* [Assignment]
Pull out every line below that contains the word "between".

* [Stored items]
———

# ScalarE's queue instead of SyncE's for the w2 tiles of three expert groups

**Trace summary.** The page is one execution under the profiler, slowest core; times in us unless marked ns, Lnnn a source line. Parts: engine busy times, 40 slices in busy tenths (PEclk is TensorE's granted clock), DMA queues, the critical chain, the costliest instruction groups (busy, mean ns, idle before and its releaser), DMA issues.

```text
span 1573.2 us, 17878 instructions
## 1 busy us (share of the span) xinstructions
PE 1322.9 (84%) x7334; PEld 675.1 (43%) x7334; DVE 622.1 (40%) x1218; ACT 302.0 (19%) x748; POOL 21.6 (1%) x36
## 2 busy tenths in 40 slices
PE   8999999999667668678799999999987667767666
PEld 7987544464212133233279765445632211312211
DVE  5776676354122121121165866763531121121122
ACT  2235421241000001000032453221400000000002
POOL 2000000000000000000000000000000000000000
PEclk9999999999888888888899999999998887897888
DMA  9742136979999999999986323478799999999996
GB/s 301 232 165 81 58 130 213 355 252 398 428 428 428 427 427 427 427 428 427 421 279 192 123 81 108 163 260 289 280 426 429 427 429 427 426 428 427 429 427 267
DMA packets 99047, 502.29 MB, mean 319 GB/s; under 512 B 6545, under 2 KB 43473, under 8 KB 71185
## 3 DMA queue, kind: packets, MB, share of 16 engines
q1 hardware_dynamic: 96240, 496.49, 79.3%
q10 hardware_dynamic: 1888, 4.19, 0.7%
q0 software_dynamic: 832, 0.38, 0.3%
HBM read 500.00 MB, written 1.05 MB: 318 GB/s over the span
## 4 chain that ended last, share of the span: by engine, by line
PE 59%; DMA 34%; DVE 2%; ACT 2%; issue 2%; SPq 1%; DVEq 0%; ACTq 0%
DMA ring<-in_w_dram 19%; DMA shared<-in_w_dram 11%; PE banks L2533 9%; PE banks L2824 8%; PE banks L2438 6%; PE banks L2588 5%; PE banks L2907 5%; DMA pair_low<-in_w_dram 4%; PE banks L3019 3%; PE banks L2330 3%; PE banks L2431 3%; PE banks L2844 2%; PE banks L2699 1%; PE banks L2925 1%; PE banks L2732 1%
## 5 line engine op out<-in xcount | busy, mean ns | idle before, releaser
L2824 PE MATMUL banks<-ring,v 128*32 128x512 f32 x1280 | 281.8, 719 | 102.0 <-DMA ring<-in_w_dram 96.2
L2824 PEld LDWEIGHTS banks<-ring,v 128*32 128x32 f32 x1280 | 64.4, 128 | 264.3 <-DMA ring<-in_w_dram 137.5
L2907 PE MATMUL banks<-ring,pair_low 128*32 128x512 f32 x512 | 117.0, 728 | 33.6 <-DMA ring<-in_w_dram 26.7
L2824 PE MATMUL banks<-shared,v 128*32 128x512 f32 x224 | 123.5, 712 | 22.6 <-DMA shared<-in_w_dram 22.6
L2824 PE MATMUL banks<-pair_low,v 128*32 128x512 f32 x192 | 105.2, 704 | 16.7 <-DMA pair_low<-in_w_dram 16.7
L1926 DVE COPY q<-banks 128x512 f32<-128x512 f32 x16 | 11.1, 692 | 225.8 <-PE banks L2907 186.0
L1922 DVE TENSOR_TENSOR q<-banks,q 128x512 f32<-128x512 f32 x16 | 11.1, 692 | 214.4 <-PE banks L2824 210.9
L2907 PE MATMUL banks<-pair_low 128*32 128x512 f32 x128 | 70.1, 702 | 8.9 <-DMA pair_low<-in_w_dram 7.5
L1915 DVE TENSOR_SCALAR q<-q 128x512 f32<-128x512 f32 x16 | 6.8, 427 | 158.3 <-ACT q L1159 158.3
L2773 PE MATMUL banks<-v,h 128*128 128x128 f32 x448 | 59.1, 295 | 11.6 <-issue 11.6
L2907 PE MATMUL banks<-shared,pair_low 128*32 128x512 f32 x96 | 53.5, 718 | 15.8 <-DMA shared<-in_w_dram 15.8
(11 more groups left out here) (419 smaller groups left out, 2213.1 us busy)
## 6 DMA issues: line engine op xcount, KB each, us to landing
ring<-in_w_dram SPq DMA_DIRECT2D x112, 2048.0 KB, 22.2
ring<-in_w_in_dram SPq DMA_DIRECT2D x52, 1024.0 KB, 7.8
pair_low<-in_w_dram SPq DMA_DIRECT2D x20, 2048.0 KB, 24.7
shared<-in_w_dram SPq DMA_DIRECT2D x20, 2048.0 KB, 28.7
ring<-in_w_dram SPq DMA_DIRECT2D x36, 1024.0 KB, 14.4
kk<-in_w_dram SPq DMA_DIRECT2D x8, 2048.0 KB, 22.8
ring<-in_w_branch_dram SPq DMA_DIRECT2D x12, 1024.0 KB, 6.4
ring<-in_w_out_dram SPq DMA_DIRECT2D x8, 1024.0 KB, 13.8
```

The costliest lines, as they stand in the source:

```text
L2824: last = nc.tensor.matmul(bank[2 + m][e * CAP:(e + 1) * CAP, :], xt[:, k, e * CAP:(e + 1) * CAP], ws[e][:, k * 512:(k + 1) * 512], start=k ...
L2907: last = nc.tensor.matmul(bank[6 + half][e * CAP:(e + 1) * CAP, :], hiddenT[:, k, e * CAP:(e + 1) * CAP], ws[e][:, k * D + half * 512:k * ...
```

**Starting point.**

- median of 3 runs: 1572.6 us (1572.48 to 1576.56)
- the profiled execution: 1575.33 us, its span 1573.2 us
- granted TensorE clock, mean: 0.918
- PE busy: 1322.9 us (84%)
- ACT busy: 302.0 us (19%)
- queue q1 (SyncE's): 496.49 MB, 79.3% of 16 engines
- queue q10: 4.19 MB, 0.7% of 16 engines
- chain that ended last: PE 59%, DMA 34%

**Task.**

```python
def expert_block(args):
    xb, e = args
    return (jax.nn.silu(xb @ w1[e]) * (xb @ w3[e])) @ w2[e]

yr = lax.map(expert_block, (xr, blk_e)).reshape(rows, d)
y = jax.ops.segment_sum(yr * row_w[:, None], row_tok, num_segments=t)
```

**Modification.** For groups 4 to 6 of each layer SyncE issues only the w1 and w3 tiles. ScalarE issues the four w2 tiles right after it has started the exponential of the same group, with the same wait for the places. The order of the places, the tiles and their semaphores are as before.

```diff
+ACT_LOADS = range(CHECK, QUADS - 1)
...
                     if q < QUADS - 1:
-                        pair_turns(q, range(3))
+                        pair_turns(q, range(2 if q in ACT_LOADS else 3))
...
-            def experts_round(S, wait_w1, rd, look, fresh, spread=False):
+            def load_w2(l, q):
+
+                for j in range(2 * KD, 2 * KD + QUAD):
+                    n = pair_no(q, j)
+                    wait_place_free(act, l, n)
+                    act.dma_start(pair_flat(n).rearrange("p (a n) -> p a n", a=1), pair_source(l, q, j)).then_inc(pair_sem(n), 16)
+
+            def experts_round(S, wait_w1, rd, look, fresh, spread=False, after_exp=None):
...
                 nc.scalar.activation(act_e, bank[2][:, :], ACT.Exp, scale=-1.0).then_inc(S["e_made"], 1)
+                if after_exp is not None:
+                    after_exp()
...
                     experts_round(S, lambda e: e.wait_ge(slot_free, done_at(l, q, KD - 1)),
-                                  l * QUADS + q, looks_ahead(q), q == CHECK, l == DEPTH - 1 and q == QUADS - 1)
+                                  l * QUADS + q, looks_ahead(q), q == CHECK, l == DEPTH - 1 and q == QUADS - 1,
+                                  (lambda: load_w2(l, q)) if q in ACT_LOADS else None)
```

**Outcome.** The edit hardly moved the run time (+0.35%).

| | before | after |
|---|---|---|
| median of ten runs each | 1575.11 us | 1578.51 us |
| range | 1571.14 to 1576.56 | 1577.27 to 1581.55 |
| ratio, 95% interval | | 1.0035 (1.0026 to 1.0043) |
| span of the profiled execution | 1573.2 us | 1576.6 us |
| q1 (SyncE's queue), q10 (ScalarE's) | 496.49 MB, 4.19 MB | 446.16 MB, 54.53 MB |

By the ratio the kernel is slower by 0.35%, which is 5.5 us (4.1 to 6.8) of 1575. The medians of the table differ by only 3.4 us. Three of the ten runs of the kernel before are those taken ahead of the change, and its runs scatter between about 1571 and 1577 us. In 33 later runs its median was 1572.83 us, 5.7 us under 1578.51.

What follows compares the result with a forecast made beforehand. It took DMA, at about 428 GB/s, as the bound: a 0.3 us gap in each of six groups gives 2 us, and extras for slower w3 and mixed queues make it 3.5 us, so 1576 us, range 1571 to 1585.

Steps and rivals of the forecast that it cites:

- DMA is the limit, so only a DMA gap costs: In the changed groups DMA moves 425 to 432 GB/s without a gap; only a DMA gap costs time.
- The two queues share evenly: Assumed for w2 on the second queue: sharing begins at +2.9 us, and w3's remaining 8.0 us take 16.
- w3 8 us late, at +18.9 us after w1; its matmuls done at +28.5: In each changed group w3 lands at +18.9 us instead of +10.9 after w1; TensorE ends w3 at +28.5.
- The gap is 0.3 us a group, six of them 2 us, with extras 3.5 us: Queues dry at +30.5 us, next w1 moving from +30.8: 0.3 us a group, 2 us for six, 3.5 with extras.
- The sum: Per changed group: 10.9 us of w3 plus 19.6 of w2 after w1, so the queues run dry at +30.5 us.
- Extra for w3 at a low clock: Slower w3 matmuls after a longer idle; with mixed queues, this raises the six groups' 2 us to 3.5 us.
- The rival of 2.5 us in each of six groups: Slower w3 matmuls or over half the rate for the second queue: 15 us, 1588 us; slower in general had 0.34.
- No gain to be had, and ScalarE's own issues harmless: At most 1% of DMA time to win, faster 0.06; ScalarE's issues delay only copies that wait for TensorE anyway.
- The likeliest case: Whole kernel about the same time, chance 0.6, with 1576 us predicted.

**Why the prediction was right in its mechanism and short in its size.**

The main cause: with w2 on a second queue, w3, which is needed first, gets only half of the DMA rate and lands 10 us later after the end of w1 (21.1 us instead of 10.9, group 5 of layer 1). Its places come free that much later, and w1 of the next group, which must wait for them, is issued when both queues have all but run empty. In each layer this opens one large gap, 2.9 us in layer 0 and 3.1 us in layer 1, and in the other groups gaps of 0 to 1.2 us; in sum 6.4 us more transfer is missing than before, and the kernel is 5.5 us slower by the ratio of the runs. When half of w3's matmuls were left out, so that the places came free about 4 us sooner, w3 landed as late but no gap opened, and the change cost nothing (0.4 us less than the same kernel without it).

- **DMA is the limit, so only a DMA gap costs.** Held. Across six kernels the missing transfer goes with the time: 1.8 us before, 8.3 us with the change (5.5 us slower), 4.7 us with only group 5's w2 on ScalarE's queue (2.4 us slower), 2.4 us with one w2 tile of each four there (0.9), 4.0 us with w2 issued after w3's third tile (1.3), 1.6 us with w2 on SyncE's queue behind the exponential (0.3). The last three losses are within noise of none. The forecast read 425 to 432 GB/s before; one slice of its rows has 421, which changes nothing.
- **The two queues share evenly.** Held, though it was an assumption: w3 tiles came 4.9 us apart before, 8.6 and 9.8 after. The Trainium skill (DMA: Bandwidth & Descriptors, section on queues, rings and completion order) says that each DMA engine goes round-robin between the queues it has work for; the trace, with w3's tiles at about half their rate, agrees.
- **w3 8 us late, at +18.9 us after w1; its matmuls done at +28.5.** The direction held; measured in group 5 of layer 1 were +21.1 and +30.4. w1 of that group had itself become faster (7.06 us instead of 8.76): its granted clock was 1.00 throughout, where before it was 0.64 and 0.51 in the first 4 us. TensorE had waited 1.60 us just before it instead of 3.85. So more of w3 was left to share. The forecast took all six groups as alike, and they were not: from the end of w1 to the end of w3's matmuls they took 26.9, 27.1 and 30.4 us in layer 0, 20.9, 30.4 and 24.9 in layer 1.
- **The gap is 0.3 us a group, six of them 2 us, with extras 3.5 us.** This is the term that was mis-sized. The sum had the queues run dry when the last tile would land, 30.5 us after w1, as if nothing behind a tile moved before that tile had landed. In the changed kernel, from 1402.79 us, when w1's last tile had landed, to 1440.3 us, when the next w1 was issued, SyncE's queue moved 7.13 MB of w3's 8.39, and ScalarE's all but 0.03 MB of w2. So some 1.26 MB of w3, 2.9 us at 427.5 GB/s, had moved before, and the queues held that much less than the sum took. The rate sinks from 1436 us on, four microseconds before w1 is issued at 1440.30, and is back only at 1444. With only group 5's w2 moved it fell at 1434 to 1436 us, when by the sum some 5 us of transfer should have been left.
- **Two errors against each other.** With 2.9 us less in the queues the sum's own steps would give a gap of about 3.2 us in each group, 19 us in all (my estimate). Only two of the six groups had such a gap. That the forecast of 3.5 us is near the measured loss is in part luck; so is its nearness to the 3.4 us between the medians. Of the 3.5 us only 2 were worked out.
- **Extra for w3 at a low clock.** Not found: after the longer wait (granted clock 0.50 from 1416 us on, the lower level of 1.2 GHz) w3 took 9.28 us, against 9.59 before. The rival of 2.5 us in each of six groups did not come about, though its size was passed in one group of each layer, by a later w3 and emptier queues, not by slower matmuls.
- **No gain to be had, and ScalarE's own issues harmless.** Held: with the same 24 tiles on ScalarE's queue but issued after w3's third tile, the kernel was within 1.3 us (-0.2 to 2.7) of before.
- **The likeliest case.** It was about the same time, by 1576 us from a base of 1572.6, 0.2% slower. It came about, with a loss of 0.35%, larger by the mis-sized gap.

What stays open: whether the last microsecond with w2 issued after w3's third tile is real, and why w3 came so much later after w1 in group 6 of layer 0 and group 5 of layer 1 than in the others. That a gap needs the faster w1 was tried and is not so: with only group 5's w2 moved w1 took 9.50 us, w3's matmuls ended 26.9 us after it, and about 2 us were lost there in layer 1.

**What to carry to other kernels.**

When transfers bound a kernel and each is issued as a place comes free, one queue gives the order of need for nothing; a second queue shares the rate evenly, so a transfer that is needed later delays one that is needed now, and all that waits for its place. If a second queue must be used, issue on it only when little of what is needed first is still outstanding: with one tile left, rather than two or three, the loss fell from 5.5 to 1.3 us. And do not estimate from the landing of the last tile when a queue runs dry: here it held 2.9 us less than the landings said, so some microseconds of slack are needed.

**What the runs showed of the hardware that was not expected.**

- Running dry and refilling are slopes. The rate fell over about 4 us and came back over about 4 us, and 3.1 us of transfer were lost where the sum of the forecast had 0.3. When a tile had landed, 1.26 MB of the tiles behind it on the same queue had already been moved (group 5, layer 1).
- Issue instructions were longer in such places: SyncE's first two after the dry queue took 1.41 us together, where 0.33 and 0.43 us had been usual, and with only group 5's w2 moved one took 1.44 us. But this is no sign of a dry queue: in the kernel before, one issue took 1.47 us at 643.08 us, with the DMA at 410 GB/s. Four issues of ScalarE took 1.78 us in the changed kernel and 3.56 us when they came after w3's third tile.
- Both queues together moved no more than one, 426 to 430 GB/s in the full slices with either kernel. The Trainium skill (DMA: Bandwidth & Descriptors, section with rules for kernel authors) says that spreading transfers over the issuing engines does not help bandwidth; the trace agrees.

———

* [Output for this task]
By the ratio the kernel is slower by 0.35%, which is 5.5 us (4.1 to 6.8) of 1575. The medians of the table differ by only 3.4 us. Three of the ten runs of the kernel before are those taken ahead of the change, and its runs scatter between about 1571 and 1577 us. In 33 later runs its median was 1572.83 us, 5.7 us under 1578.51.
- **The two queues share evenly.** Held, though it was an assumption: w3 tiles came 4.9 us apart before, 8.6 and 9.8 after. The Trainium skill (DMA: Bandwidth & Descriptors, section on queues, rings and completion order) says that each DMA engine goes round-robin between the queues it has work for; the trace, with w3's tiles at about half their rate, agrees.
- **Two errors against each other.** With 2.9 us less in the queues the sum's own steps would give a gap of about 3.2 us in each group, 19 us in all (my estimate). Only two of the six groups had such a gap. That the forecast of 3.5 us is near the measured loss is in part luck; so is its nearness to the 3.4 us between the medians. Of the 3.5 us only 2 were worked out.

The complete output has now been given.